#### The problem:
Among the entries, find the lines with the string "reciprocal" and report them.

#### Material supplied:
◇ ◇ ◇ ◇ ◇
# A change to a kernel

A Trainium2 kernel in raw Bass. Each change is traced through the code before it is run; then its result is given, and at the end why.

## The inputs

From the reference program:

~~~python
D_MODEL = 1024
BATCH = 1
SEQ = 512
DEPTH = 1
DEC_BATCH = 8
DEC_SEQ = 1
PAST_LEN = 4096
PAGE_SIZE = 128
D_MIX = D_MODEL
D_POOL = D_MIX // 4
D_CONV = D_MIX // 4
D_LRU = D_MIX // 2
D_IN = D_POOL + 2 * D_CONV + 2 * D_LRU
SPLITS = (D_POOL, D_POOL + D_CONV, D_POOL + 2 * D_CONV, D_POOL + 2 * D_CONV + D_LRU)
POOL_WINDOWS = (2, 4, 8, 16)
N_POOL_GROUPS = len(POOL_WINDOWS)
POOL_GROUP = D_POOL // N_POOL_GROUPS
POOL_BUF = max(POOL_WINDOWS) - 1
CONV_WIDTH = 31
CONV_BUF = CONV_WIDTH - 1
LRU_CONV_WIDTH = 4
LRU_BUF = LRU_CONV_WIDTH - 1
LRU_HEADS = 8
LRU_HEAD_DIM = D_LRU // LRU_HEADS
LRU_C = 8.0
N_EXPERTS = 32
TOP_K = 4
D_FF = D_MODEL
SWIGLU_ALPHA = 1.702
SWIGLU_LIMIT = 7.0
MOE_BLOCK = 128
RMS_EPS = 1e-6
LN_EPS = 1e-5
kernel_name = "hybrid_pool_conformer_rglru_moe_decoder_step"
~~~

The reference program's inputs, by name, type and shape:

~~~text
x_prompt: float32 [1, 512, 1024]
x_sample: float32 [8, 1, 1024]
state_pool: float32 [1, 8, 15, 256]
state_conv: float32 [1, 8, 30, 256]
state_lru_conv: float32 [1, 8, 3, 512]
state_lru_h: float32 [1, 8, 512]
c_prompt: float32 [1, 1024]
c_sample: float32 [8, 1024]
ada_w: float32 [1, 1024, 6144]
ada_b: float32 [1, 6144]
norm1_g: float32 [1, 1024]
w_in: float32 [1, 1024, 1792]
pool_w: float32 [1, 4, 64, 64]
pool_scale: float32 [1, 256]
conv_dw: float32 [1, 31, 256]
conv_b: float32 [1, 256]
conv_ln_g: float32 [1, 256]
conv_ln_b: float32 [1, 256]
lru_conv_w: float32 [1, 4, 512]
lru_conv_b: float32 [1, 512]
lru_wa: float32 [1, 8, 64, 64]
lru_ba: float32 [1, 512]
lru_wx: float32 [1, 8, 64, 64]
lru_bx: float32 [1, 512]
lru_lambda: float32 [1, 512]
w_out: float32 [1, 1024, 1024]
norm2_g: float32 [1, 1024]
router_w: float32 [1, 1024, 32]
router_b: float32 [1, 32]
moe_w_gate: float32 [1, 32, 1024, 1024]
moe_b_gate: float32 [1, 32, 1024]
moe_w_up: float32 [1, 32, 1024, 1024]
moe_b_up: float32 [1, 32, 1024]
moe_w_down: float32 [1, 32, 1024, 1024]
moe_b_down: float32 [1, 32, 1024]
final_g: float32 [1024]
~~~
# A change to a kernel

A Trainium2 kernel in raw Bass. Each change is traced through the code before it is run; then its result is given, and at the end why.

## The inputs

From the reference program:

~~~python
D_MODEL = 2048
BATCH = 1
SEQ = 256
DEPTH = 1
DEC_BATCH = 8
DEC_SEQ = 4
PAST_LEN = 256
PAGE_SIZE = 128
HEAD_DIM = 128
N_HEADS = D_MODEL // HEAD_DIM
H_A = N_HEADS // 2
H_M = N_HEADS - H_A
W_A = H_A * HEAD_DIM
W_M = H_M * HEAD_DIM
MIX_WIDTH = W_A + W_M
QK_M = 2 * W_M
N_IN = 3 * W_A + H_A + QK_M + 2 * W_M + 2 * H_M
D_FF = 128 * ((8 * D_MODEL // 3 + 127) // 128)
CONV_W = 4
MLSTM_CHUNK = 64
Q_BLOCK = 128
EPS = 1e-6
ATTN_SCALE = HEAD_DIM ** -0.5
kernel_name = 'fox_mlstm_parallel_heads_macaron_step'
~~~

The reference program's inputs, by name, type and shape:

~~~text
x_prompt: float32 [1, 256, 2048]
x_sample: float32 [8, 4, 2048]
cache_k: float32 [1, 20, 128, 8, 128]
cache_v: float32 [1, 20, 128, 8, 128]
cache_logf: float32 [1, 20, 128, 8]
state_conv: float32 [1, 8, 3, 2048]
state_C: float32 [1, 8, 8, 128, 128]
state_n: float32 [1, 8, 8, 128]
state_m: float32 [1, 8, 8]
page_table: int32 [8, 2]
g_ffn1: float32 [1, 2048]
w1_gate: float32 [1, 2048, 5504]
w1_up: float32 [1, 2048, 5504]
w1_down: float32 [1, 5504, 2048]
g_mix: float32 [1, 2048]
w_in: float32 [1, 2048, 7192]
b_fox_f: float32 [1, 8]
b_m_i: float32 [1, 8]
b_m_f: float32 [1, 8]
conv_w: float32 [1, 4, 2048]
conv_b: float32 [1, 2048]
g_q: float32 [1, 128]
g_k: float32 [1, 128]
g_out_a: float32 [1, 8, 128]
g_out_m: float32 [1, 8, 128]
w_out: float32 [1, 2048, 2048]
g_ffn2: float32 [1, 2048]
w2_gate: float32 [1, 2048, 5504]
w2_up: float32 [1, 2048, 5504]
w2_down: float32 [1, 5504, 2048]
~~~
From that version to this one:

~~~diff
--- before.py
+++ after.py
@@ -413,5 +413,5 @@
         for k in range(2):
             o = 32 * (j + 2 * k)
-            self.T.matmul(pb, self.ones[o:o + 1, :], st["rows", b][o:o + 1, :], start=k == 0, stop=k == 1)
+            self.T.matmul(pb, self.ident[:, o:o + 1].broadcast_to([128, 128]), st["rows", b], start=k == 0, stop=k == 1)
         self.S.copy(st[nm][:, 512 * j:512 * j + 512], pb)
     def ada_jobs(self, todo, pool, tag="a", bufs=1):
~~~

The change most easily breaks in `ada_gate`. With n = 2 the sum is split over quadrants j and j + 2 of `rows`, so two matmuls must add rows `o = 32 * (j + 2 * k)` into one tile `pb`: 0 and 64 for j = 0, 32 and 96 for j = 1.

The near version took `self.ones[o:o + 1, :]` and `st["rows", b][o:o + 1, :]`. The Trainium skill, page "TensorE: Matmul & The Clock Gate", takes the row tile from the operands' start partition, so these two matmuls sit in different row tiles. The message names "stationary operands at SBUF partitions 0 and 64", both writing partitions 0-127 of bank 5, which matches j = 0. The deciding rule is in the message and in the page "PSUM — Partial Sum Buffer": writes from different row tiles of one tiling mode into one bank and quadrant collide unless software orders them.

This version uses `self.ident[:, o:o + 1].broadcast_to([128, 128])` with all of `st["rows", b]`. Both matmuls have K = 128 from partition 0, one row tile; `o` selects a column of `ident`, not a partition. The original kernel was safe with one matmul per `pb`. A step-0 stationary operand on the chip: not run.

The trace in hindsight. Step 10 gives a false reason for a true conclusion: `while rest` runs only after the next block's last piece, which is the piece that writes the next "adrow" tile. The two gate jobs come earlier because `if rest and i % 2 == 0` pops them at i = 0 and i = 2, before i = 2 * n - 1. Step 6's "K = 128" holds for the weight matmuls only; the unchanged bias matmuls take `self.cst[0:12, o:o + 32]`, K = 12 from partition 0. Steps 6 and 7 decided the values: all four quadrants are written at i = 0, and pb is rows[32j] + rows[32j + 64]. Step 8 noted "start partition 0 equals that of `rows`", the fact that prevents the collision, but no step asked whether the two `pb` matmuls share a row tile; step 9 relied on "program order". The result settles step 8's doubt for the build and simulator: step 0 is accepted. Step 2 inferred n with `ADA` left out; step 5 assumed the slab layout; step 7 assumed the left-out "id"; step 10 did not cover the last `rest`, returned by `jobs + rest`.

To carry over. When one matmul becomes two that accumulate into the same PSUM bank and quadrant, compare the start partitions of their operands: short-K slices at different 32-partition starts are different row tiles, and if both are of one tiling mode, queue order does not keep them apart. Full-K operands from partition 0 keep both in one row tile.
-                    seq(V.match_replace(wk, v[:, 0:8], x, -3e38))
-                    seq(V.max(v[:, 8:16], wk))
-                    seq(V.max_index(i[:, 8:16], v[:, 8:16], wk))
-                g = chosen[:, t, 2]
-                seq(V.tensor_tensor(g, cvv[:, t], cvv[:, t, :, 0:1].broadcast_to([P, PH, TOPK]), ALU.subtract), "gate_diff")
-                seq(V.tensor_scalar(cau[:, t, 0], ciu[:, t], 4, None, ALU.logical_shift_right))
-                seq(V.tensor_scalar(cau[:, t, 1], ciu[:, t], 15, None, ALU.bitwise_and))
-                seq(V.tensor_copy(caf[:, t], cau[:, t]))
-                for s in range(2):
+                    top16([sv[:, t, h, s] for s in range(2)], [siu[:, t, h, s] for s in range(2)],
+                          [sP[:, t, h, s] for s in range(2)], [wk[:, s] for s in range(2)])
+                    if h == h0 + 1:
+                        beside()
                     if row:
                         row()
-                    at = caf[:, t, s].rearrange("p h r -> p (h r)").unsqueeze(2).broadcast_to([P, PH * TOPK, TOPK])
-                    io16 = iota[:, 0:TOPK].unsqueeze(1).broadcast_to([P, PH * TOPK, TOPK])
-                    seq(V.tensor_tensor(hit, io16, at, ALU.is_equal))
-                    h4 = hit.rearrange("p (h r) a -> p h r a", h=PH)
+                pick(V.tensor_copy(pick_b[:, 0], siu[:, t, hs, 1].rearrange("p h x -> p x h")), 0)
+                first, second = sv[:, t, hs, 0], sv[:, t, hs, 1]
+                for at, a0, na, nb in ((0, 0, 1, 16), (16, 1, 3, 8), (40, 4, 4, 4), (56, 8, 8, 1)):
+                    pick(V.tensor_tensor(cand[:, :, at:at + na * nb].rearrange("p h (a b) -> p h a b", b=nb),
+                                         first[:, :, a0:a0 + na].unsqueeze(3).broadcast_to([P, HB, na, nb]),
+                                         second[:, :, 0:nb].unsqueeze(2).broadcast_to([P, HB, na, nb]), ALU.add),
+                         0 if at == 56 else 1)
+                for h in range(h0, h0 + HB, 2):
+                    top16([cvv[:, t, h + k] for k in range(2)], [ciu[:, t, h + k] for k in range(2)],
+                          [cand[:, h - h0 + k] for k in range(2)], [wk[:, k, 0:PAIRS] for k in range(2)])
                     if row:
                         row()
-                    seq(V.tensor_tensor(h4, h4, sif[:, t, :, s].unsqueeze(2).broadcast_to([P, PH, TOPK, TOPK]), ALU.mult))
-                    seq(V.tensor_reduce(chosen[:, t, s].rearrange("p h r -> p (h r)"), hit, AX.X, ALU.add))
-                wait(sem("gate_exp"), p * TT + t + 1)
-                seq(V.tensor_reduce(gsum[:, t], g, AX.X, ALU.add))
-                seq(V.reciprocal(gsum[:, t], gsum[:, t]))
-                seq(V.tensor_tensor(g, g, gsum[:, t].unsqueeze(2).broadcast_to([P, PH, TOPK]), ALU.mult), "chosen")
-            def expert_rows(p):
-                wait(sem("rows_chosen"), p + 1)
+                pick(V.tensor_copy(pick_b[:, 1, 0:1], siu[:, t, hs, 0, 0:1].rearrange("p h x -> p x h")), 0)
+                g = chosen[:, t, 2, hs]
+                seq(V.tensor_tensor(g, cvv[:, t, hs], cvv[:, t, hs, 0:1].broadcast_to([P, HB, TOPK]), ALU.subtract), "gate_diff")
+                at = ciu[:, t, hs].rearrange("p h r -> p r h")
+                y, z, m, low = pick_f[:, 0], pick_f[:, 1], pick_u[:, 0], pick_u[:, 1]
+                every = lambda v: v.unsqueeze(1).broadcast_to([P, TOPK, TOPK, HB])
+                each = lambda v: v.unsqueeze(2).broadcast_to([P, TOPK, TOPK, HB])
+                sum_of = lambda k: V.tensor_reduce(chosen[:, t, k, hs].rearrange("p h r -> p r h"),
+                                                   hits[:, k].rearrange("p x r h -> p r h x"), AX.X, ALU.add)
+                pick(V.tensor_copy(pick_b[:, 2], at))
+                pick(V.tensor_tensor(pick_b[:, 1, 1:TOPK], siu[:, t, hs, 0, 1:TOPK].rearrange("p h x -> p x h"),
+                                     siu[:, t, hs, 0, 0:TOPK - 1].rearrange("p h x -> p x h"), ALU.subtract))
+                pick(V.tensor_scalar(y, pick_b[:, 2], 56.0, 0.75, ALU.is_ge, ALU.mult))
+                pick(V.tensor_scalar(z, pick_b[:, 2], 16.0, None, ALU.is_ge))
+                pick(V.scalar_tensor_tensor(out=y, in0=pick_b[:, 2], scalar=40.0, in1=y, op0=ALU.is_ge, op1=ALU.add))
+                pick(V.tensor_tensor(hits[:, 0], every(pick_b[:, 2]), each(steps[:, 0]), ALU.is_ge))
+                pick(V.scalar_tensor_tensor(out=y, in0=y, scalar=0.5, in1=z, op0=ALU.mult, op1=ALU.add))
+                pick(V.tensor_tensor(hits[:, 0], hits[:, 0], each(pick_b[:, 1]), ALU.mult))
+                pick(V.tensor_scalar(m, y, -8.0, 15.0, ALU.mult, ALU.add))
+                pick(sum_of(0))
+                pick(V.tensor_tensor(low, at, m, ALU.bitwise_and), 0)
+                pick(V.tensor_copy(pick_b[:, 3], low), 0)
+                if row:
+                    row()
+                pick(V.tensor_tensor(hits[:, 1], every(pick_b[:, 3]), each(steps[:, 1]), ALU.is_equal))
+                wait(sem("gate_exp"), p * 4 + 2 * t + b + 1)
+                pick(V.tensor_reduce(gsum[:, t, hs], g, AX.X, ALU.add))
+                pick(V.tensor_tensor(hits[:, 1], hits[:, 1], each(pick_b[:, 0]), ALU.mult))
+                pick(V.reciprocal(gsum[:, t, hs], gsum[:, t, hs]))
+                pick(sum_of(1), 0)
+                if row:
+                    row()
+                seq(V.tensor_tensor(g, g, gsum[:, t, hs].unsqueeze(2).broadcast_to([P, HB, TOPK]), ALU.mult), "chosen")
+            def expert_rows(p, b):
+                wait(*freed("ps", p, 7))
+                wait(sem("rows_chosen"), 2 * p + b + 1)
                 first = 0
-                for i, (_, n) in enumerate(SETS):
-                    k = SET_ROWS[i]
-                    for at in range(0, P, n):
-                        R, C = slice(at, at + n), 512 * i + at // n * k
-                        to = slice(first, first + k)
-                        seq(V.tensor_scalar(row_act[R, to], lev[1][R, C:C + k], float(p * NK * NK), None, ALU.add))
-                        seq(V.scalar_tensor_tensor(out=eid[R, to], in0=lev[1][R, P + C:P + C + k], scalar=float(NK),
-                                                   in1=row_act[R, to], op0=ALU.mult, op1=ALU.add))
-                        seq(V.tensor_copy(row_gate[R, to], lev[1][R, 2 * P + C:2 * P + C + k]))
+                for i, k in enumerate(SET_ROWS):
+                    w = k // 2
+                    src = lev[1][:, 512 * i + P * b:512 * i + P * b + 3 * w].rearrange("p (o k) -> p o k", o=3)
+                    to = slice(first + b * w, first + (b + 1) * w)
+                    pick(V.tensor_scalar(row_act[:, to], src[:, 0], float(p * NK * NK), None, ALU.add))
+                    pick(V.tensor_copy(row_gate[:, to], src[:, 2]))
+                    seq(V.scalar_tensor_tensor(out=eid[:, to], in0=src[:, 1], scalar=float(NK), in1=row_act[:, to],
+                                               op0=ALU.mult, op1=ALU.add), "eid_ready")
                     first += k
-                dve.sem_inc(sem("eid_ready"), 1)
◇ ◇ ◇ ◇ ◇
#### Written response:
-                seq(V.reciprocal(gsum[:, t], gsum[:, t]))
+                pick(V.reciprocal(gsum[:, t, hs], gsum[:, t, hs]))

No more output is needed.